[Given records]
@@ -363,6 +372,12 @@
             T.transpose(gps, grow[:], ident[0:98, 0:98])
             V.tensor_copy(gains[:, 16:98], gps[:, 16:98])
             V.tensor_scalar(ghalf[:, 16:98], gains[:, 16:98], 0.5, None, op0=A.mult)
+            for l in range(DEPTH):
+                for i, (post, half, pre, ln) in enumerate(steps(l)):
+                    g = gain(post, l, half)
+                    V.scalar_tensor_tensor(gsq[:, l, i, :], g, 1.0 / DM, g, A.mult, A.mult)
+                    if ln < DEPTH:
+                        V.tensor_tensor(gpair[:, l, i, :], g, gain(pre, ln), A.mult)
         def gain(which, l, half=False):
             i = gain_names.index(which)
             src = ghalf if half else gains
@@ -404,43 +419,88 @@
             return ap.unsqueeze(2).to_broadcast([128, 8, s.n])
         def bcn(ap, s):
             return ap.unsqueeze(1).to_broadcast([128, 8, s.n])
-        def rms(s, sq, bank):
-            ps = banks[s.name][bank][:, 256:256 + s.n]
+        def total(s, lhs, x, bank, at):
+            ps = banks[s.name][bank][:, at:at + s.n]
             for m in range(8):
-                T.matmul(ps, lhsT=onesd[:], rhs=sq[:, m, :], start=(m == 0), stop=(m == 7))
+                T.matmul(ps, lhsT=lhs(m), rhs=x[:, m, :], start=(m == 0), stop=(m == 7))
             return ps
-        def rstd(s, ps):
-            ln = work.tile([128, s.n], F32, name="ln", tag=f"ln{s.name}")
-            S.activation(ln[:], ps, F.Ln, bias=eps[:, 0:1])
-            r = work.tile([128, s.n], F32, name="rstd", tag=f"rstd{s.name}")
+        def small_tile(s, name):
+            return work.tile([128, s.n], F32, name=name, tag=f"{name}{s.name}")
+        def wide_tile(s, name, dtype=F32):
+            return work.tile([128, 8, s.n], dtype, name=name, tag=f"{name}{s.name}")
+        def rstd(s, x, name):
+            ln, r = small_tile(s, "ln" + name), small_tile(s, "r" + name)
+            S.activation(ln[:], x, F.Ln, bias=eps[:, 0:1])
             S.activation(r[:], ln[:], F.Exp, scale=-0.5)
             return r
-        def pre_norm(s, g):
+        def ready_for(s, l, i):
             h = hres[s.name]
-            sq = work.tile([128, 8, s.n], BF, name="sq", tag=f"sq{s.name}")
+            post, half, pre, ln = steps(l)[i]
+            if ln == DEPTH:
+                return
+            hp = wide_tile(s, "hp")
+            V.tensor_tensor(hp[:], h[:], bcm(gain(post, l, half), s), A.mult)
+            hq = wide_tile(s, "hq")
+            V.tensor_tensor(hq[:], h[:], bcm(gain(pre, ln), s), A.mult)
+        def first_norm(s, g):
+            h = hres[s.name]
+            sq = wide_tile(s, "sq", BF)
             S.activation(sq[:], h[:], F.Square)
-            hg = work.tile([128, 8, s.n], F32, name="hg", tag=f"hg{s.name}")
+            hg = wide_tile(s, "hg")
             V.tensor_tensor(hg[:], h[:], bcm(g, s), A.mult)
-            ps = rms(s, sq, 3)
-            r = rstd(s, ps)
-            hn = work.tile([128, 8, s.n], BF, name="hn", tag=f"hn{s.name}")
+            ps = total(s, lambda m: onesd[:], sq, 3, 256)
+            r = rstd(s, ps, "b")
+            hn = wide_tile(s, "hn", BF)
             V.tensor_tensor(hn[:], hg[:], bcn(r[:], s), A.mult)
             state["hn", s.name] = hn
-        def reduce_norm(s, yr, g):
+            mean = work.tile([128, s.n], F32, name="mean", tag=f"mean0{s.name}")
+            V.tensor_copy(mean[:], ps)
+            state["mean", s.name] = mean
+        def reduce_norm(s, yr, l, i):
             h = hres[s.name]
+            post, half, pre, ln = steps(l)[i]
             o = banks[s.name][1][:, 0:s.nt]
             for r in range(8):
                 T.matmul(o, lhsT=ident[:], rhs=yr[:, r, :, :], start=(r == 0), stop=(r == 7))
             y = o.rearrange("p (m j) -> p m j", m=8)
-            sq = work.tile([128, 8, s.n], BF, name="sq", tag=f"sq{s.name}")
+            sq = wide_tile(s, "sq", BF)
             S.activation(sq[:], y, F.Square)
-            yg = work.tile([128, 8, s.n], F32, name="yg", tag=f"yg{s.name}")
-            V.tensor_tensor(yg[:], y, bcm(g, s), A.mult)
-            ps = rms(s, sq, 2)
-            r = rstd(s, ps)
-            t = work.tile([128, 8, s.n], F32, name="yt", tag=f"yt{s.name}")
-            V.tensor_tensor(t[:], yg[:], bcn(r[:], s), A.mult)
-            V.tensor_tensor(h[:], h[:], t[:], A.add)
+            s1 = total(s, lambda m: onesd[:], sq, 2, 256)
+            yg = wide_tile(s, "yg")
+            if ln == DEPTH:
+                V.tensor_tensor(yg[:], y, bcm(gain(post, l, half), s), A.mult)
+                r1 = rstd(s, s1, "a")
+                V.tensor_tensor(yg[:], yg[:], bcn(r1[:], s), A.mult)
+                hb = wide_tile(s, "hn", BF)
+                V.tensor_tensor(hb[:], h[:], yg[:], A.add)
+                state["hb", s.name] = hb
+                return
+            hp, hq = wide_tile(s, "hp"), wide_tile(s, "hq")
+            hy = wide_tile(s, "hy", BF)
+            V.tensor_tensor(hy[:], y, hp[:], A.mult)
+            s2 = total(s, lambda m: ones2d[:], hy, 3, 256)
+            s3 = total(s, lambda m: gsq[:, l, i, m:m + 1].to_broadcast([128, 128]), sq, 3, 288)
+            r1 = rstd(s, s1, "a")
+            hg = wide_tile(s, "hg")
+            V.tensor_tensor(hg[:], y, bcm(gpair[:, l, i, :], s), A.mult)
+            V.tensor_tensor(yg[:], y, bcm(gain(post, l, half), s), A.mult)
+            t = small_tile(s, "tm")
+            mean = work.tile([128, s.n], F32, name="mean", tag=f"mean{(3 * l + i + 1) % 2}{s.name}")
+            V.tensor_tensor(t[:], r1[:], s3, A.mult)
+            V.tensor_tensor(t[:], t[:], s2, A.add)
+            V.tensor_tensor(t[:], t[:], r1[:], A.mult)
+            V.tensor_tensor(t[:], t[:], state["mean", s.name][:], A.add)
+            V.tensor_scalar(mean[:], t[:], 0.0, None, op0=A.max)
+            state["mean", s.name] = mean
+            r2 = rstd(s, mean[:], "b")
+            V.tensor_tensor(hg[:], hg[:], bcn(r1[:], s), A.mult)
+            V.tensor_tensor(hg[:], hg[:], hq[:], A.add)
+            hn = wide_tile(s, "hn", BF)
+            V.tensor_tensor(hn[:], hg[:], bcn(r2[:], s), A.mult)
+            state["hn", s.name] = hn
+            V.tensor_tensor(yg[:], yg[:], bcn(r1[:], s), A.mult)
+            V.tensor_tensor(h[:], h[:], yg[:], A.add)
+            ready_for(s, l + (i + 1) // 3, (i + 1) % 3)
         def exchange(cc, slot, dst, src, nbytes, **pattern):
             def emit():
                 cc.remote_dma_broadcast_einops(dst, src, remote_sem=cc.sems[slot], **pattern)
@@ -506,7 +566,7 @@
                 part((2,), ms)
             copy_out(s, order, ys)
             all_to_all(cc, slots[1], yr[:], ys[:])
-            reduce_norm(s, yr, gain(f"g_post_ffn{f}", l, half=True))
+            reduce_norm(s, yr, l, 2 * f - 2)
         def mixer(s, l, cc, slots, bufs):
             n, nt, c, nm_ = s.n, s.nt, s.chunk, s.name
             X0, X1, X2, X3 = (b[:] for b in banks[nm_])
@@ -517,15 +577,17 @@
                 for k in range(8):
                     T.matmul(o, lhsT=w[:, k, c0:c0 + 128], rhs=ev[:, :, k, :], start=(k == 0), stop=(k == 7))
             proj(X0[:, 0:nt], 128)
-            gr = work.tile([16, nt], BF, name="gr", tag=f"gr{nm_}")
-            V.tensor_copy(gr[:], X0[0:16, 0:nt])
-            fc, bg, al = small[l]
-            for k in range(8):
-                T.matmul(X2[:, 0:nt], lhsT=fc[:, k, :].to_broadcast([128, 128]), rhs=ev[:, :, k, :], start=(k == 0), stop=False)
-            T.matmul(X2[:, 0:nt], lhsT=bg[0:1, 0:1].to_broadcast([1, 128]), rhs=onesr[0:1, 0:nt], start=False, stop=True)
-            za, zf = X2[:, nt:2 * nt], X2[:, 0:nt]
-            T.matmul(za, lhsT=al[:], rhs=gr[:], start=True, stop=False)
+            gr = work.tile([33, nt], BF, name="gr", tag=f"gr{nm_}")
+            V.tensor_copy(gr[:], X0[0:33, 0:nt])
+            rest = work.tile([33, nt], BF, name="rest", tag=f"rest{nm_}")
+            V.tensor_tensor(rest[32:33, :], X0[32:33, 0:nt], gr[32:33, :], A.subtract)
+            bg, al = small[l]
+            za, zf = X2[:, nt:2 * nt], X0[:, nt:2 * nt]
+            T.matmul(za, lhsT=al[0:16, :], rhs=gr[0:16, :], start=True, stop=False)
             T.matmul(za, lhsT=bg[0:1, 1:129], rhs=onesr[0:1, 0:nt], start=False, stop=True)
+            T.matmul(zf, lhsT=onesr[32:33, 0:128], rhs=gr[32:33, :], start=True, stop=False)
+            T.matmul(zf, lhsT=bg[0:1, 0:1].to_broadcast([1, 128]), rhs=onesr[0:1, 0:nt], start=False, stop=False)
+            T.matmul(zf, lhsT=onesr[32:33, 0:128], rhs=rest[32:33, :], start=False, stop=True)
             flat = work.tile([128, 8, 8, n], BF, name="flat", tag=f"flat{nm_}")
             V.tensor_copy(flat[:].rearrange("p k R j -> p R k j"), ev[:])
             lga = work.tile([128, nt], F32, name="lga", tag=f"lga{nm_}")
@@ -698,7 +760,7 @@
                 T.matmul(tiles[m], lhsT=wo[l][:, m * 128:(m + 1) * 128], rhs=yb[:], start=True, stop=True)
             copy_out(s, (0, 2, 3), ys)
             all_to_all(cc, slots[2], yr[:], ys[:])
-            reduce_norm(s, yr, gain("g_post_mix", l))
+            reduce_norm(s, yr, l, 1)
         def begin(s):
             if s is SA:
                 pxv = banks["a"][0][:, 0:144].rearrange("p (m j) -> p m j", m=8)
[/Given records]
Your answer must be a single number: how many lines of the entries above contain the string "total".

5